- What the task asks:
Every line of the entries with the word "sync" in it should be shown.

- Listed entries:
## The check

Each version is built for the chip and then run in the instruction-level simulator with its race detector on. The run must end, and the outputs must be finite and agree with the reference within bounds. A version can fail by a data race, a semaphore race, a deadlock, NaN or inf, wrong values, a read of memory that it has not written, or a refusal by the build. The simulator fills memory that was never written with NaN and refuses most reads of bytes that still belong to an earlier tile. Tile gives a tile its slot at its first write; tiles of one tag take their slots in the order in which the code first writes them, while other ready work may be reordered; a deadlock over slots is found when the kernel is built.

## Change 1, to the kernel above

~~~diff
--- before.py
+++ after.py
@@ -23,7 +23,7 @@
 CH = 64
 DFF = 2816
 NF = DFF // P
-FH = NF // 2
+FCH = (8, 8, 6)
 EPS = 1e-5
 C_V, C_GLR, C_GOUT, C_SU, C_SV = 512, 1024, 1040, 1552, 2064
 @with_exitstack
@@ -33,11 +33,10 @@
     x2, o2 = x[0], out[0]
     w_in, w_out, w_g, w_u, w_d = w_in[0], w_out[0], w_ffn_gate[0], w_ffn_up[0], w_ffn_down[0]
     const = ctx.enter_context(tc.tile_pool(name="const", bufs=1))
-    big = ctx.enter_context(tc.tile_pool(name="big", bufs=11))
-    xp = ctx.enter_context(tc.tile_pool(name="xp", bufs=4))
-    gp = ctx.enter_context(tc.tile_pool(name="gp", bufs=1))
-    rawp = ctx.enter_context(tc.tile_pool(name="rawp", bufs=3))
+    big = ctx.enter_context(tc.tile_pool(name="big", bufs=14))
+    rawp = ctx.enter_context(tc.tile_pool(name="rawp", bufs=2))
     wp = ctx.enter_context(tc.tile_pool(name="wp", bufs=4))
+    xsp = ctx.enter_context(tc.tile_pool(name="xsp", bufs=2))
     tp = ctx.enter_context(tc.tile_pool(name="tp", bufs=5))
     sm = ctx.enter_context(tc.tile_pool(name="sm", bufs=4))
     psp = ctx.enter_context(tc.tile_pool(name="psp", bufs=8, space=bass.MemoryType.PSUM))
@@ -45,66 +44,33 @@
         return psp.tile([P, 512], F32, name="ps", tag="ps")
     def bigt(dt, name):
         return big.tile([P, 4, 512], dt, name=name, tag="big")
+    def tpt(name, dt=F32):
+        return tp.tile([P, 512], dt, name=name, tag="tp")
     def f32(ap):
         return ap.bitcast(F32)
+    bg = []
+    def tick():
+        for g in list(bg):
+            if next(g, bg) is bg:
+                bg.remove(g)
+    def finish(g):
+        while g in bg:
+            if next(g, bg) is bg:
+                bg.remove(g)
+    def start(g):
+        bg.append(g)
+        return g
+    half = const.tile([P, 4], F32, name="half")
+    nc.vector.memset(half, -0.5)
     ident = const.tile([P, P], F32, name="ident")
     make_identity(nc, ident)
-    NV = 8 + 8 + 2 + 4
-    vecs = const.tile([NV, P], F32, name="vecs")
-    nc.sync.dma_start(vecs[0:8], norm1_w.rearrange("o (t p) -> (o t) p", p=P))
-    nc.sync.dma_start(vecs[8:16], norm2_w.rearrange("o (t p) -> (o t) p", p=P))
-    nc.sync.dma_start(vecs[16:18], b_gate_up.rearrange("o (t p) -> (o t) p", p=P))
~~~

- Result:
-    nc.sync.dma_start(vecs[0:8], norm1_w.rearrange("o (t p) -> (o t) p", p=P))
-    nc.sync.dma_start(vecs[8:16], norm2_w.rearrange("o (t p) -> (o t) p", p=P))
-    nc.sync.dma_start(vecs[16:18], b_gate_up.rearrange("o (t p) -> (o t) p", p=P))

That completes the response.